▶ Your goal: Nothing but the lines from the start of the records below through the line that has "- *Without the" should appear, each exactly as given.

[Opening Source data section]

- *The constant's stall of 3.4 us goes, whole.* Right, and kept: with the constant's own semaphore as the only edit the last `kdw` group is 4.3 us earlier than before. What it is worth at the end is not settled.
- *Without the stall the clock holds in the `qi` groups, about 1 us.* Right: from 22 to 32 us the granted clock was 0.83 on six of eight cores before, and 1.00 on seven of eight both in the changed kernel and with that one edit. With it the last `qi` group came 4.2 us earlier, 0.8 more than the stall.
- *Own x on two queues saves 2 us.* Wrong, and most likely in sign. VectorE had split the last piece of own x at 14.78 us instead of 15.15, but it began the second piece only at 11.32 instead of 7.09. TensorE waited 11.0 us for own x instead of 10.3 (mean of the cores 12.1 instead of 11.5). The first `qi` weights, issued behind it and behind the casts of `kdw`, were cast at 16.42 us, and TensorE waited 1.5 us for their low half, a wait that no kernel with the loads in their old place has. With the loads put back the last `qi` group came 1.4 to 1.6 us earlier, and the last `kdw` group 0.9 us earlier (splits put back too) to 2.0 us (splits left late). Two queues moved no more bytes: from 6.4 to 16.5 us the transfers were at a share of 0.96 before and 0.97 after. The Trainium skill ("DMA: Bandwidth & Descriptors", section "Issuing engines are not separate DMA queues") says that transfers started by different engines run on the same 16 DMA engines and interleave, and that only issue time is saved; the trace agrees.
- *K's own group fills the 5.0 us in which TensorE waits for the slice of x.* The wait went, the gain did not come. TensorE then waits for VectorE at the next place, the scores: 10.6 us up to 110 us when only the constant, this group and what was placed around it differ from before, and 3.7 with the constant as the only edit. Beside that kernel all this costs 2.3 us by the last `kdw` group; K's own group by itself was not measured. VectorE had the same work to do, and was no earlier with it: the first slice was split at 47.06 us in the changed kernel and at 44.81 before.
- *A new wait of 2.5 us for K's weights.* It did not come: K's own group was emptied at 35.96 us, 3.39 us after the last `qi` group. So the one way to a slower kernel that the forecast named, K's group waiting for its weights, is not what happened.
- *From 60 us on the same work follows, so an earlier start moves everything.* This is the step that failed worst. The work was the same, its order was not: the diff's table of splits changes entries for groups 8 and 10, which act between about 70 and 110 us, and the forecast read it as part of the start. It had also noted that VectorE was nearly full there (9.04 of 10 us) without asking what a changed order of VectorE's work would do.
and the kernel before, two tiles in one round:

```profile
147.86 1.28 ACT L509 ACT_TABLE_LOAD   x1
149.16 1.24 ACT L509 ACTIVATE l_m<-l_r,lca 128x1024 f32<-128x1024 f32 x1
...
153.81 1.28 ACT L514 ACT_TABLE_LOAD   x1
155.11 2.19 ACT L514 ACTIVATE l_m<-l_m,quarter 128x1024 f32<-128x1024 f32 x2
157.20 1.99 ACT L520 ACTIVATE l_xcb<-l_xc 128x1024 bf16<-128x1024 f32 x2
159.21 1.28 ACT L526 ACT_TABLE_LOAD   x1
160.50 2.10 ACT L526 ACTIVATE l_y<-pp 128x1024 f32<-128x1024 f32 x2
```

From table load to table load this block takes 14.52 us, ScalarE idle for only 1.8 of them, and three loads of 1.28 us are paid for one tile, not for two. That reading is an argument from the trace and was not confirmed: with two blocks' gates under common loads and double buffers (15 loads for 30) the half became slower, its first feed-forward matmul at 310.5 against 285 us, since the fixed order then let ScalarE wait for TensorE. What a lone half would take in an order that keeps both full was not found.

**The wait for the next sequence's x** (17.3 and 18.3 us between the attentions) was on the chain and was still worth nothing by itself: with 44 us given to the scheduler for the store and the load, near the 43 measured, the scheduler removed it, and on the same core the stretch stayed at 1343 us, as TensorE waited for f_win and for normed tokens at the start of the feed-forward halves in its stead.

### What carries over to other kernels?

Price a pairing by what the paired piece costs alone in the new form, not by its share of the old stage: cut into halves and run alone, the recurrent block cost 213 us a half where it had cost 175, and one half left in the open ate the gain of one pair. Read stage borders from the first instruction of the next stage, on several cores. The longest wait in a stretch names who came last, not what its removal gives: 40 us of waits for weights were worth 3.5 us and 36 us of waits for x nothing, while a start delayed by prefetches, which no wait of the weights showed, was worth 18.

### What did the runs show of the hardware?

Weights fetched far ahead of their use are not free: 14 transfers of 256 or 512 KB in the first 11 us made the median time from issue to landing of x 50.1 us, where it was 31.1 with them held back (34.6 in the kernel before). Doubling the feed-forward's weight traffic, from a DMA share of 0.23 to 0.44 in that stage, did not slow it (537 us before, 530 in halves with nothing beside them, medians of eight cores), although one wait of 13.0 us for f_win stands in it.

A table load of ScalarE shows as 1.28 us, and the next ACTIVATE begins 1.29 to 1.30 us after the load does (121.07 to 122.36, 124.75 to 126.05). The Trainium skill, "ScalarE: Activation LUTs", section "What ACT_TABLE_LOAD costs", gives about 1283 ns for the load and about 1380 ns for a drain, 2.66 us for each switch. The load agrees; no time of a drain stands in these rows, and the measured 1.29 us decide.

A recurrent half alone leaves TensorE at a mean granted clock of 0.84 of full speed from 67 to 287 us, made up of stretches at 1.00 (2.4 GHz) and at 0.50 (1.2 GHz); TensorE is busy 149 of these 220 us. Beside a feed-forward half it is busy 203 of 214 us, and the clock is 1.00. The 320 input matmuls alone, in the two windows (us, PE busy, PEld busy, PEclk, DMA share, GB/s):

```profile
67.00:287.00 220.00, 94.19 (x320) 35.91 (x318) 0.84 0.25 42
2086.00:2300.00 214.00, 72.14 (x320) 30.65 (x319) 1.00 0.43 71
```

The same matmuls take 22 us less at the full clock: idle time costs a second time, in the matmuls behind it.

[Closing Source data section]

▶ Answer section:
- *The constant's stall of 3.4 us goes, whole.* Right, and kept: with the constant's own semaphore as the only edit the last `kdw` group is 4.3 us earlier than before. What it is worth at the end is not settled.
- *Without the stall the clock holds in the `qi` groups, about 1 us.* Right: from 22 to 32 us the granted clock was 0.83 on six of eight cores before, and 1.00 on seven of eight both in the changed kernel and with that one edit. With it the last `qi` group came 4.2 us earlier, 0.8 more than the stall.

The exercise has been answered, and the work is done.